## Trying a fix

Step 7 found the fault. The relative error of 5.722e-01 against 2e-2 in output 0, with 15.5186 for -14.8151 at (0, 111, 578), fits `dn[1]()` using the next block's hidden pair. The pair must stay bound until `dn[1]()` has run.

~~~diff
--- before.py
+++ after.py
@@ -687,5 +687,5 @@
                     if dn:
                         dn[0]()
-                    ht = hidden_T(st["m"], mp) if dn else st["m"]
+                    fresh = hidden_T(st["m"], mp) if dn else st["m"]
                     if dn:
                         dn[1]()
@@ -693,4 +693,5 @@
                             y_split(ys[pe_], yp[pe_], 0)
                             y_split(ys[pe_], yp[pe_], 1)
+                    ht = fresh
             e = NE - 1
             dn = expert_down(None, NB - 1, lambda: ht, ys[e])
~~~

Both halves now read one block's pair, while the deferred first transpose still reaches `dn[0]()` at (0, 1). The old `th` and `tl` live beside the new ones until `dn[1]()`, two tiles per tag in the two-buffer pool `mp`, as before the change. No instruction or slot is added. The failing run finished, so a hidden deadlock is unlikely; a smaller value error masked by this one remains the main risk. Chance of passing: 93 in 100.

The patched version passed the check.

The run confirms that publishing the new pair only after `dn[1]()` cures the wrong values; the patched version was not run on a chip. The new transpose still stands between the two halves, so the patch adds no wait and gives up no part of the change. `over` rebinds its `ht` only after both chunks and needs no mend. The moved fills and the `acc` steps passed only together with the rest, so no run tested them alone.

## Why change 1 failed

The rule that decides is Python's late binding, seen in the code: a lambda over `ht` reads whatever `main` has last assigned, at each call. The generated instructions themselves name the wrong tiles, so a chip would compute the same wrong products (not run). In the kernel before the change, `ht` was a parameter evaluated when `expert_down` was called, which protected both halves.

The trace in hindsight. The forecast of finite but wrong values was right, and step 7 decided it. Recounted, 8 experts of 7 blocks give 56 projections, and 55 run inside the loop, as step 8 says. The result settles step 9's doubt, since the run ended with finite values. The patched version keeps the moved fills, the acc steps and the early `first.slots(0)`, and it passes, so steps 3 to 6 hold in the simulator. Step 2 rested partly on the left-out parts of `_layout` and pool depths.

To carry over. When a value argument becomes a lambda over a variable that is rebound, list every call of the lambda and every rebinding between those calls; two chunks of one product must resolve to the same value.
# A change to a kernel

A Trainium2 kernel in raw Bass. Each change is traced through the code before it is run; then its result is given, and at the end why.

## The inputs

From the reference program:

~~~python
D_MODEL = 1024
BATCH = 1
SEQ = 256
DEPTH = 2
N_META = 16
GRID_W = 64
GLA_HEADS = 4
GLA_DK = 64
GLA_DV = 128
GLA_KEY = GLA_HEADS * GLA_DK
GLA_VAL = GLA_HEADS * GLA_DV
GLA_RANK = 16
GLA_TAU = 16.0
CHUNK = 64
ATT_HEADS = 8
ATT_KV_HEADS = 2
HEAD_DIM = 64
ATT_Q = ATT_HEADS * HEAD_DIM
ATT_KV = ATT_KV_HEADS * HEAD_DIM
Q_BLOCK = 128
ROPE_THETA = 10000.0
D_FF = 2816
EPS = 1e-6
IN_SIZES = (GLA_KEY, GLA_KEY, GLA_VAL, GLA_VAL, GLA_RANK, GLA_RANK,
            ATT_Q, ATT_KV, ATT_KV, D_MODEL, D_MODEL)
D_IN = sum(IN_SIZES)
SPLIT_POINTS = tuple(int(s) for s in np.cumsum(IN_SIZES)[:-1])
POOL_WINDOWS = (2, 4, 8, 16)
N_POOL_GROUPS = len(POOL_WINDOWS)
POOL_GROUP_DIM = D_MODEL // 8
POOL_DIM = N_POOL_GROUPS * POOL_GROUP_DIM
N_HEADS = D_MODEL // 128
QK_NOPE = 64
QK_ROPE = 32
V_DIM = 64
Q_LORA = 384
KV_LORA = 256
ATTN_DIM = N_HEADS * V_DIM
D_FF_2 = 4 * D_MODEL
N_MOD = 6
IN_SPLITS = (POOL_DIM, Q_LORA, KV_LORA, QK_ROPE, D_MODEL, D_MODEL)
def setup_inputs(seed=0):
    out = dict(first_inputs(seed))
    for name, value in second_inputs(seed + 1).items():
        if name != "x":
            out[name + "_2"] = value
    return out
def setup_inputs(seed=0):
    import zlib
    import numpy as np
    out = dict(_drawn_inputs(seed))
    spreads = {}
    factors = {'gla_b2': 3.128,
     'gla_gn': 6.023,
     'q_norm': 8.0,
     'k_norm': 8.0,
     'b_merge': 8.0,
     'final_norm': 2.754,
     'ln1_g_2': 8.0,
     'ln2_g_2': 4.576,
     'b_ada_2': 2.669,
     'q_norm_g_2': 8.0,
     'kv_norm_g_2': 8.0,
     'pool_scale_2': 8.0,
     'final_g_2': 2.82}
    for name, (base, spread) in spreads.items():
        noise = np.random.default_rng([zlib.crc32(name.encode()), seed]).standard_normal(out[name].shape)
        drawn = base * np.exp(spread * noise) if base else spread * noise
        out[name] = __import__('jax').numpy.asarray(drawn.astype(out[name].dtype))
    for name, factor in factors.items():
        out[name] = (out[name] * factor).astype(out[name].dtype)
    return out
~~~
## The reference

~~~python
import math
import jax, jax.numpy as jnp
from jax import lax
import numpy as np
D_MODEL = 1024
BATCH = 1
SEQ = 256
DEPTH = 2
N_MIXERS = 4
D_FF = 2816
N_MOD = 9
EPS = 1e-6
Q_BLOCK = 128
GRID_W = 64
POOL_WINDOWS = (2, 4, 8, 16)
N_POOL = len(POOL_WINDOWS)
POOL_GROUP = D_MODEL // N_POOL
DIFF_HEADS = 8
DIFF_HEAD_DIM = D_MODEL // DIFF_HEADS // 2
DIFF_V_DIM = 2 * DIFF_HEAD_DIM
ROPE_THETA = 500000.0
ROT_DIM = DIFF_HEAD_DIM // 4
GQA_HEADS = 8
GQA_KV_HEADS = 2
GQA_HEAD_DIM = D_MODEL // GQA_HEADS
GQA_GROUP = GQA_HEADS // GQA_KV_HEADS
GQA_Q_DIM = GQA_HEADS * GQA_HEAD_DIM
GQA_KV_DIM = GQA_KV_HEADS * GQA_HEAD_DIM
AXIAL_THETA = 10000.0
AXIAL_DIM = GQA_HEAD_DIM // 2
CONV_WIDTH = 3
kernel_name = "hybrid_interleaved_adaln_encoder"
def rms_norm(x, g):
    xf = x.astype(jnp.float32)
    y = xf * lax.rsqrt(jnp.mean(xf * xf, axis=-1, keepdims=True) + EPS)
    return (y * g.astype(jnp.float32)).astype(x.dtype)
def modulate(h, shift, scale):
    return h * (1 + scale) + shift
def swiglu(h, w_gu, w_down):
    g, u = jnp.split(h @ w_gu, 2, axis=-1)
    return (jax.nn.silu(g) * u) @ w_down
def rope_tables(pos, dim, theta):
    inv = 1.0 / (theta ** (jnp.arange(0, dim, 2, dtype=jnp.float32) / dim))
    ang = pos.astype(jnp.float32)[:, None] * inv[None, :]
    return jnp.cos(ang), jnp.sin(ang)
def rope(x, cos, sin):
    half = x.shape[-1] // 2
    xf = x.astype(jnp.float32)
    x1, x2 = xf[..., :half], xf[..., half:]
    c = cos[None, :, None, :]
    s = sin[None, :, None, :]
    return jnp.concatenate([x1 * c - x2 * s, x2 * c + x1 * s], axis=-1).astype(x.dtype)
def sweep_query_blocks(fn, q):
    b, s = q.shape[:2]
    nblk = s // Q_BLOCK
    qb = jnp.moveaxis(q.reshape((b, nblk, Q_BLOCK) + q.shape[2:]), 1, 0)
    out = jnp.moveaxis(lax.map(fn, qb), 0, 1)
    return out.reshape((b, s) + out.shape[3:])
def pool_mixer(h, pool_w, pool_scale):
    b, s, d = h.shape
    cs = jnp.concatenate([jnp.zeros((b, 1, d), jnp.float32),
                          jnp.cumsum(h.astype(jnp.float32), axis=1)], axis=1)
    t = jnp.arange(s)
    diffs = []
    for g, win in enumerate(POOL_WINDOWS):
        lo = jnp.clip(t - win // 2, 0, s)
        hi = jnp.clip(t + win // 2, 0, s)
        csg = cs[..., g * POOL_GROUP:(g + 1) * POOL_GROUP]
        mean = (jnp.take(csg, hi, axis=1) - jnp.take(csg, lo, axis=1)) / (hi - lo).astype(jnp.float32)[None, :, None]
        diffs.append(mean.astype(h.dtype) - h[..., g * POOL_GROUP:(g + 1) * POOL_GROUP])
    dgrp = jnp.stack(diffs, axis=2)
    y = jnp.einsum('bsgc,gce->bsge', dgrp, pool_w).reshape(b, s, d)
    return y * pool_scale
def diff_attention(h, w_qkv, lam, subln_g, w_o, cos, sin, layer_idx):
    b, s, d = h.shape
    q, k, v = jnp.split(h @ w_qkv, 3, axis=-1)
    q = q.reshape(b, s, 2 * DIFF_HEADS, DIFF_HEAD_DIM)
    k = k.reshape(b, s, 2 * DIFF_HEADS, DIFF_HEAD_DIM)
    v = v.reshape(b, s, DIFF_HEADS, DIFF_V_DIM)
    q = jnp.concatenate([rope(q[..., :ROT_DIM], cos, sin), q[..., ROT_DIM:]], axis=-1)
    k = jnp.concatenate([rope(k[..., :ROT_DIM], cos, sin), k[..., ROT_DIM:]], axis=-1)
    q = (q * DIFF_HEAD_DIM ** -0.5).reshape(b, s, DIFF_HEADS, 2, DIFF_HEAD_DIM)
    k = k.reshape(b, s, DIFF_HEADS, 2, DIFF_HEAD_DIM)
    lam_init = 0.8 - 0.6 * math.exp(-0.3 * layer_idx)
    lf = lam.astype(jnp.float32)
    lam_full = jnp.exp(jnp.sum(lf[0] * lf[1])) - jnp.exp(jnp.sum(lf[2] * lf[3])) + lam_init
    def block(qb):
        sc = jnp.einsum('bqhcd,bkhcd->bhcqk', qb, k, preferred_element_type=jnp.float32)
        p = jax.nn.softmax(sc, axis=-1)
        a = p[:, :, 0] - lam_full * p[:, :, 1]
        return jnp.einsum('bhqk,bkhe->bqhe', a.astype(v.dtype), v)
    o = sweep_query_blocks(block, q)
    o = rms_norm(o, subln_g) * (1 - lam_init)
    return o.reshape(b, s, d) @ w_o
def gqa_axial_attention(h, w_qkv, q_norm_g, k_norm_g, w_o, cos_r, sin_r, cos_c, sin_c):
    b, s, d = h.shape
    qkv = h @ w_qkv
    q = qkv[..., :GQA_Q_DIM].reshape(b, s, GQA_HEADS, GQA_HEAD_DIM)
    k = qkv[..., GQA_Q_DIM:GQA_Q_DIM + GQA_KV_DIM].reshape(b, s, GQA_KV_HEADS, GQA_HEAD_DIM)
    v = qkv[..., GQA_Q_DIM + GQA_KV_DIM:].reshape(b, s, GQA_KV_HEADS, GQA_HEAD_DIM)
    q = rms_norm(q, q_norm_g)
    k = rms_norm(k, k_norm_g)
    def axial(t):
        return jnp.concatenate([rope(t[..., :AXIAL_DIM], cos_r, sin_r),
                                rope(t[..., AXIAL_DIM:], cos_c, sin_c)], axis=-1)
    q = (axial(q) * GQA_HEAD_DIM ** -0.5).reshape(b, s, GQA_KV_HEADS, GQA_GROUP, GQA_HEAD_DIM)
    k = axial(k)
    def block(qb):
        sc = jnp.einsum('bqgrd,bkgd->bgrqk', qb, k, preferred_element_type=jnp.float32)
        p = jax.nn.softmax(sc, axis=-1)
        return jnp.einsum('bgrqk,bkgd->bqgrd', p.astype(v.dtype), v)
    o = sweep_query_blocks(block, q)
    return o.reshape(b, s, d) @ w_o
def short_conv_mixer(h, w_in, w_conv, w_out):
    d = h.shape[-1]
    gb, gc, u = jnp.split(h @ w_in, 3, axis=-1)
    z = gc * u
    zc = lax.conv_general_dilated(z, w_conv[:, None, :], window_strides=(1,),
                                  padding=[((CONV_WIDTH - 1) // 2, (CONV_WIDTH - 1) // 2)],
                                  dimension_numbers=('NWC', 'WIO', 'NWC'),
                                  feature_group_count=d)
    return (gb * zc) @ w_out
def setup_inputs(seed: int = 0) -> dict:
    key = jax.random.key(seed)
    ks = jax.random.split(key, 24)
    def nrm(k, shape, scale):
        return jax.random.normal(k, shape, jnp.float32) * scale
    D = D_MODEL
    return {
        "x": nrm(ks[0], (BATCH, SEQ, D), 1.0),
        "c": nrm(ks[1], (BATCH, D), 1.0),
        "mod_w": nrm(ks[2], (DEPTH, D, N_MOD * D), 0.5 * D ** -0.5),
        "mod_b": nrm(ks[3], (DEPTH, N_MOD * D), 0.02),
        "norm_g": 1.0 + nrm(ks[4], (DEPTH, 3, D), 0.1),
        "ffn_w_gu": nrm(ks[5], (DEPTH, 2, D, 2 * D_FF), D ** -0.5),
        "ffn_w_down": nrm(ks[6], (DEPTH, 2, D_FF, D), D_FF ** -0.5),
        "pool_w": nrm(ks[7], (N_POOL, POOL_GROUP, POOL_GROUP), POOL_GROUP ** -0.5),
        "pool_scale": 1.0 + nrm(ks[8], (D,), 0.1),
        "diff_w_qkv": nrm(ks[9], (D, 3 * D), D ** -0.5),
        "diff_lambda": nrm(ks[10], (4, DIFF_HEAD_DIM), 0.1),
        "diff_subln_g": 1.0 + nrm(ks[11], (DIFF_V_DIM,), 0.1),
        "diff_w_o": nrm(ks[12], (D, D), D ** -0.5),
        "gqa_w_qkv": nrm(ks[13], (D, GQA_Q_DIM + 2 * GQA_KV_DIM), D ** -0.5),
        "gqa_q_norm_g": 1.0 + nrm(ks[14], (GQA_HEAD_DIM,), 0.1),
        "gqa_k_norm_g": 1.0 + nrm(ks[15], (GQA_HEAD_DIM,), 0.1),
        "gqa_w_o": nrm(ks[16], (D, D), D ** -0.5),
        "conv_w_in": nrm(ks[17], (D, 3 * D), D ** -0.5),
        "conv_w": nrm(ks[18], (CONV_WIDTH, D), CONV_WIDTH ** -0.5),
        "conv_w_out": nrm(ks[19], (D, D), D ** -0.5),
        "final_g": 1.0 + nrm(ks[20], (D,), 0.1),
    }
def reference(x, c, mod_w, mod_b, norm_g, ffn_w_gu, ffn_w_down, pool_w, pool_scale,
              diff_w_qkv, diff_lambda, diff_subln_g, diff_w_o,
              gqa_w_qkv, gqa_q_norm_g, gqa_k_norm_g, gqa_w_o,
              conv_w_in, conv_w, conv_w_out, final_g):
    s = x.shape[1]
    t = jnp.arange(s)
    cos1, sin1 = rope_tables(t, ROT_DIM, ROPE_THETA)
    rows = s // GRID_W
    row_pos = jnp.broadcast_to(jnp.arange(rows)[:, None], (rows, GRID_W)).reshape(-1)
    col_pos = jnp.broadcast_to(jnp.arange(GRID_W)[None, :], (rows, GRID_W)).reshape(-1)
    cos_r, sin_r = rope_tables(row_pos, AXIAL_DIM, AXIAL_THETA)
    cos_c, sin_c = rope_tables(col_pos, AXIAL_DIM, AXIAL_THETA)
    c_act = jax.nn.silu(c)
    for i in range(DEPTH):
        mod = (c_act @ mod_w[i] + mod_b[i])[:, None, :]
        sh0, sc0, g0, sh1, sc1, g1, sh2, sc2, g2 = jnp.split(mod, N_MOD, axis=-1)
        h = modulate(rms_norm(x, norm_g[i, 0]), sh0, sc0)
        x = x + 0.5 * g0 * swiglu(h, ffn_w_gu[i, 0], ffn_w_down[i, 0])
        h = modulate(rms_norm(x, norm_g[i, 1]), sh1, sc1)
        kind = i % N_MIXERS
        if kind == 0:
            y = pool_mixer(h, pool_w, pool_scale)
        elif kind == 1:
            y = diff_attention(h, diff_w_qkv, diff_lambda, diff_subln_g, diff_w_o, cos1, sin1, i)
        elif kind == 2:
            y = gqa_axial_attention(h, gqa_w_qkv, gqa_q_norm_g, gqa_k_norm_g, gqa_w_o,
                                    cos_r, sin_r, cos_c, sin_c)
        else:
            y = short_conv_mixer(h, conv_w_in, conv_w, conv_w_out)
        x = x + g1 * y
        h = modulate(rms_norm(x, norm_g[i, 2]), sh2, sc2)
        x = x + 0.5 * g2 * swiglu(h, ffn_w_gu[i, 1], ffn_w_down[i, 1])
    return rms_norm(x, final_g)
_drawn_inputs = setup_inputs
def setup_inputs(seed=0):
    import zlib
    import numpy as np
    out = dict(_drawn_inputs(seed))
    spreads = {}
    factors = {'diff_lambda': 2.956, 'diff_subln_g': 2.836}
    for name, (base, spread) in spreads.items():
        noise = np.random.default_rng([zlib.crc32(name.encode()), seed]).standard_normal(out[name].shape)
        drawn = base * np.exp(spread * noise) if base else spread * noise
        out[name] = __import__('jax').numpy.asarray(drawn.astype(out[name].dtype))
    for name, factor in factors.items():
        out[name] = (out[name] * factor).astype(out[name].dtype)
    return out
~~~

****************************************

● Task prompt: Only the lines above starting at the one containing "POOL_GROUP_DIM = D_MODEL // 8" and ending at the one containing "y = xf * lax.rsqrt(jnp.mean(xf", both included, are to be returned, exactly as they read.

● Solution to this problem:
POOL_GROUP_DIM = D_MODEL // 8
POOL_DIM = N_POOL_GROUPS * POOL_GROUP_DIM
N_HEADS = D_MODEL // 128
QK_NOPE = 64
QK_ROPE = 32
V_DIM = 64
Q_LORA = 384
KV_LORA = 256
ATTN_DIM = N_HEADS * V_DIM
D_FF_2 = 4 * D_MODEL
N_MOD = 6
IN_SPLITS = (POOL_DIM, Q_LORA, KV_LORA, QK_ROPE, D_MODEL, D_MODEL)
def setup_inputs(seed=0):
    out = dict(first_inputs(seed))
    for name, value in second_inputs(seed + 1).items():
        if name != "x":
            out[name + "_2"] = value
    return out
def setup_inputs(seed=0):
    import zlib
    import numpy as np
    out = dict(_drawn_inputs(seed))
    spreads = {}
    factors = {'gla_b2': 3.128,
     'gla_gn': 6.023,
     'q_norm': 8.0,
     'k_norm': 8.0,
     'b_merge': 8.0,
     'final_norm': 2.754,
     'ln1_g_2': 8.0,
     'ln2_g_2': 4.576,
     'b_ada_2': 2.669,
     'q_norm_g_2': 8.0,
     'kv_norm_g_2': 8.0,
     'pool_scale_2': 8.0,
     'final_g_2': 2.82}
    for name, (base, spread) in spreads.items():
        noise = np.random.default_rng([zlib.crc32(name.encode()), seed]).standard_normal(out[name].shape)
        drawn = base * np.exp(spread * noise) if base else spread * noise
        out[name] = __import__('jax').numpy.asarray(drawn.astype(out[name].dtype))
    for name, factor in factors.items():
        out[name] = (out[name] * factor).astype(out[name].dtype)
    return out
~~~
## The reference

~~~python
import math
import jax, jax.numpy as jnp
from jax import lax
import numpy as np
D_MODEL = 1024
BATCH = 1
SEQ = 256
DEPTH = 2
N_MIXERS = 4
D_FF = 2816
N_MOD = 9
EPS = 1e-6
Q_BLOCK = 128
GRID_W = 64
POOL_WINDOWS = (2, 4, 8, 16)
N_POOL = len(POOL_WINDOWS)
POOL_GROUP = D_MODEL // N_POOL
DIFF_HEADS = 8
DIFF_HEAD_DIM = D_MODEL // DIFF_HEADS // 2
DIFF_V_DIM = 2 * DIFF_HEAD_DIM
ROPE_THETA = 500000.0
ROT_DIM = DIFF_HEAD_DIM // 4
GQA_HEADS = 8
GQA_KV_HEADS = 2
GQA_HEAD_DIM = D_MODEL // GQA_HEADS
GQA_GROUP = GQA_HEADS // GQA_KV_HEADS
GQA_Q_DIM = GQA_HEADS * GQA_HEAD_DIM
GQA_KV_DIM = GQA_KV_HEADS * GQA_HEAD_DIM
AXIAL_THETA = 10000.0
AXIAL_DIM = GQA_HEAD_DIM // 2
CONV_WIDTH = 3
kernel_name = "hybrid_interleaved_adaln_encoder"
def rms_norm(x, g):
    xf = x.astype(jnp.float32)
    y = xf * lax.rsqrt(jnp.mean(xf * xf, axis=-1, keepdims=True) + EPS)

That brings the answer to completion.